TASK>
For the data below, the lines that hold "diagonal" should be counted; only the resulting number is expected.

RECORDS TO USE>
━━━━━━━━
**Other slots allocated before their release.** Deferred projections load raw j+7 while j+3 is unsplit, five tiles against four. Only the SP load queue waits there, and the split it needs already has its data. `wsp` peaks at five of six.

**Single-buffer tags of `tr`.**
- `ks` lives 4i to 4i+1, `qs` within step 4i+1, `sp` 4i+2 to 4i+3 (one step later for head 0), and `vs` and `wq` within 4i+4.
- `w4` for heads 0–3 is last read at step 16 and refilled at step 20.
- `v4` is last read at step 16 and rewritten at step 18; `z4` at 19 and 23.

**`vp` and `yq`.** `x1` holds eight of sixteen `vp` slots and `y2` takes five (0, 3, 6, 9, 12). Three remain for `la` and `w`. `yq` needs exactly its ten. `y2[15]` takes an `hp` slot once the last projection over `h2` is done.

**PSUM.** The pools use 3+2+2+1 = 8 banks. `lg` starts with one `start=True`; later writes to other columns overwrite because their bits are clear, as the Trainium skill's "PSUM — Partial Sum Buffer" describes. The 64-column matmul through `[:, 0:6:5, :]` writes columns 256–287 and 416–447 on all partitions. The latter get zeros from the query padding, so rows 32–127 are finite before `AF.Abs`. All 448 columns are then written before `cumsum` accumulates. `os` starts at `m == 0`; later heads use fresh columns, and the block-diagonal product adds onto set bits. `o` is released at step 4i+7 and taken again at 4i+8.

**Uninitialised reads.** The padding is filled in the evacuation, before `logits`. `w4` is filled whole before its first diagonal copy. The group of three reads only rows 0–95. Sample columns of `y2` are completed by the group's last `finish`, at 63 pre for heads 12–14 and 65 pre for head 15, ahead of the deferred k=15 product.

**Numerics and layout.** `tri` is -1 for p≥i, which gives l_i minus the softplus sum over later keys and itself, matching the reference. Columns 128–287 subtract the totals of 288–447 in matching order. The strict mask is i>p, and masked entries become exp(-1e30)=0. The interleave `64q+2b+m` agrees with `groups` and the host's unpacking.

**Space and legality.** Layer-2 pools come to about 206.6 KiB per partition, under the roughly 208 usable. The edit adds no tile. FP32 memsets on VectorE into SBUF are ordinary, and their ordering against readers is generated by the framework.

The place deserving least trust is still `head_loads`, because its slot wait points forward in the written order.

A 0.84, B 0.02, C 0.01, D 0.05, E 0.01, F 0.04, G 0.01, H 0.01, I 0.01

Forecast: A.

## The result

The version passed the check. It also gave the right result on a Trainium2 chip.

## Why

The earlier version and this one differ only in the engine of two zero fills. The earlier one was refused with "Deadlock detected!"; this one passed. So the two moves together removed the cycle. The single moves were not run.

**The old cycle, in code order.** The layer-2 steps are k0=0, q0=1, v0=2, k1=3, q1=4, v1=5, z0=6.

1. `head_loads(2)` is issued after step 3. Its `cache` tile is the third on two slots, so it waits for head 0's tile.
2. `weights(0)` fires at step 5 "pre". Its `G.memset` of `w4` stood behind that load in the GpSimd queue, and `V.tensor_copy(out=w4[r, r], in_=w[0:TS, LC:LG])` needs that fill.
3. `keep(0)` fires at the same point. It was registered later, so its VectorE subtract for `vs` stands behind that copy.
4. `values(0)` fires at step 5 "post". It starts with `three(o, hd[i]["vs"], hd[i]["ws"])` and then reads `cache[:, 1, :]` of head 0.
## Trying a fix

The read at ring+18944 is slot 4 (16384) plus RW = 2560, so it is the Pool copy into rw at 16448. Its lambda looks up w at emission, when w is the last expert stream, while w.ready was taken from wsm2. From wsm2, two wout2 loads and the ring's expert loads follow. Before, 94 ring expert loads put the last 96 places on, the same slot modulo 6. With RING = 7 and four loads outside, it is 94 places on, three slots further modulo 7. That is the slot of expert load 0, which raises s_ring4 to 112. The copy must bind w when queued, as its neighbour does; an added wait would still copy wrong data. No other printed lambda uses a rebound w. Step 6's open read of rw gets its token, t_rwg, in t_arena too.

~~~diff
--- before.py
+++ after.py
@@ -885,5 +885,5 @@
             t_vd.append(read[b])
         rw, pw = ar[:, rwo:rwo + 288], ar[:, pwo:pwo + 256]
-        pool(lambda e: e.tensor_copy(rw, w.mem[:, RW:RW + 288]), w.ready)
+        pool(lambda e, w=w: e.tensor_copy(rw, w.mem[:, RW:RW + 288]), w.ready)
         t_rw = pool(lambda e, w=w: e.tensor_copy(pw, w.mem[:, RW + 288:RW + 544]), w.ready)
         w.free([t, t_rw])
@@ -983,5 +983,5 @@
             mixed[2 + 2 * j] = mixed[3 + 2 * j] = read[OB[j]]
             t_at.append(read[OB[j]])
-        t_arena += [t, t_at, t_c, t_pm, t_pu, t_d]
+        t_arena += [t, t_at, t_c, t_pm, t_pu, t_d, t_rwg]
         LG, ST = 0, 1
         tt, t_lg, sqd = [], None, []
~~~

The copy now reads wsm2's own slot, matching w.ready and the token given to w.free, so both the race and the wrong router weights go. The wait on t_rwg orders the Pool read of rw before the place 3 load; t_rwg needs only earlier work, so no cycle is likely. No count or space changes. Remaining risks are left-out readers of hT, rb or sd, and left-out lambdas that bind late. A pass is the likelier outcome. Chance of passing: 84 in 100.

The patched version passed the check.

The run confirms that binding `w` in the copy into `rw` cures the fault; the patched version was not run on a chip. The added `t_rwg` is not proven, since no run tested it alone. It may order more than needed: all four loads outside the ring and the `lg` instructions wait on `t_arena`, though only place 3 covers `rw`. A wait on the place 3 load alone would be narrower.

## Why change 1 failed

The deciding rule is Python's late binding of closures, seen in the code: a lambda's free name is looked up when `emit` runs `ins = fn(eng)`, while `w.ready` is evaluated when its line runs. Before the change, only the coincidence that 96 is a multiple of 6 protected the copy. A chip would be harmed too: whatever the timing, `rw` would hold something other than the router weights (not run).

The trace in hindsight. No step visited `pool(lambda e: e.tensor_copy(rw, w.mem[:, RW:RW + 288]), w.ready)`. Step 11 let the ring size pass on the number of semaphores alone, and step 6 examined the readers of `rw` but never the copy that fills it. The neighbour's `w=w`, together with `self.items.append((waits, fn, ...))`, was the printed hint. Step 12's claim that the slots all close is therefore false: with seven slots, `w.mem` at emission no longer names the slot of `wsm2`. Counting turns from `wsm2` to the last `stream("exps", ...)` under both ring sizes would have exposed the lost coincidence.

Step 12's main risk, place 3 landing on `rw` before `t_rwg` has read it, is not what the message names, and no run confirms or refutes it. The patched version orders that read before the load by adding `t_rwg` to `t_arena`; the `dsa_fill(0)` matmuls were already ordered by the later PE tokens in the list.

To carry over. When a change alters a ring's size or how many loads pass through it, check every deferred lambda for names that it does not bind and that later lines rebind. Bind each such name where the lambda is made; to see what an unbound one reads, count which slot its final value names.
━━━━━━━━
RESPONSE TO THIS TASK>
2